To do: Return verbatim the run of lines that opens with the line holding "w_in: float32 [1, 1024, 1960]" and closes with the last line of the records.

Stored entries
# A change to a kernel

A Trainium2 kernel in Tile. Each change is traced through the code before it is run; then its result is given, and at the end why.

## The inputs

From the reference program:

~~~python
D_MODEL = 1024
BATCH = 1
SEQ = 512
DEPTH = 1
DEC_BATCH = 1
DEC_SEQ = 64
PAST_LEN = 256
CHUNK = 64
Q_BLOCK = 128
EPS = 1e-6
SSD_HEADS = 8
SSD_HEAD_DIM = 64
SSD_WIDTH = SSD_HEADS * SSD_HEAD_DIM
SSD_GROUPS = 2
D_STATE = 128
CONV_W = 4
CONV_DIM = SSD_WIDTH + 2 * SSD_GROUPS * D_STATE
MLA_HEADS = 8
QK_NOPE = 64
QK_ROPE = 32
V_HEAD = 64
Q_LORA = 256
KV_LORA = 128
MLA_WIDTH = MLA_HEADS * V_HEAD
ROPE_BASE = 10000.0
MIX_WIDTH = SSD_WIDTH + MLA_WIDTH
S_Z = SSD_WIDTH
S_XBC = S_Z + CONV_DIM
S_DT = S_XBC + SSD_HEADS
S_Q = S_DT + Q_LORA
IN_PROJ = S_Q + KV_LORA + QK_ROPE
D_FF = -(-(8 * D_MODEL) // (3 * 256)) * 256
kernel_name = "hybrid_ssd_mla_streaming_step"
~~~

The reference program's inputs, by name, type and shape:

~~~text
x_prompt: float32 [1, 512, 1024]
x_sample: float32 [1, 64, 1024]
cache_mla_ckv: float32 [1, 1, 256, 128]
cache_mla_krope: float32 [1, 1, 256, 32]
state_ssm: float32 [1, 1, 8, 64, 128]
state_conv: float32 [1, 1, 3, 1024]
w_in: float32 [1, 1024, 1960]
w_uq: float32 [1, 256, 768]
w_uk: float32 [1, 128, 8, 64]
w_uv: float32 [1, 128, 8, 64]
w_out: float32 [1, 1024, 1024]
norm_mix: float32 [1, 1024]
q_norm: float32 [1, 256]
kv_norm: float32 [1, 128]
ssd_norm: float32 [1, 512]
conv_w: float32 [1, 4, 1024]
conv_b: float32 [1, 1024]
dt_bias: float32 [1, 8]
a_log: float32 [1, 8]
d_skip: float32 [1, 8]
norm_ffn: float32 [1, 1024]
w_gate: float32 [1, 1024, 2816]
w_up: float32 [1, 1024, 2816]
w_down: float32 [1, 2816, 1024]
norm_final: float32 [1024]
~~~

Response:
w_in: float32 [1, 1024, 1960]
w_uq: float32 [1, 256, 768]
w_uk: float32 [1, 128, 8, 64]
w_uv: float32 [1, 128, 8, 64]
w_out: float32 [1, 1024, 1024]
norm_mix: float32 [1, 1024]
q_norm: float32 [1, 256]
kv_norm: float32 [1, 128]
ssd_norm: float32 [1, 512]
conv_w: float32 [1, 4, 1024]
conv_b: float32 [1, 1024]
dt_bias: float32 [1, 8]
a_log: float32 [1, 8]
d_skip: float32 [1, 8]
norm_ffn: float32 [1, 1024]
w_gate: float32 [1, 1024, 2816]
w_up: float32 [1, 1024, 2816]
w_down: float32 [1, 2816, 1024]
norm_final: float32 [1024]
~~~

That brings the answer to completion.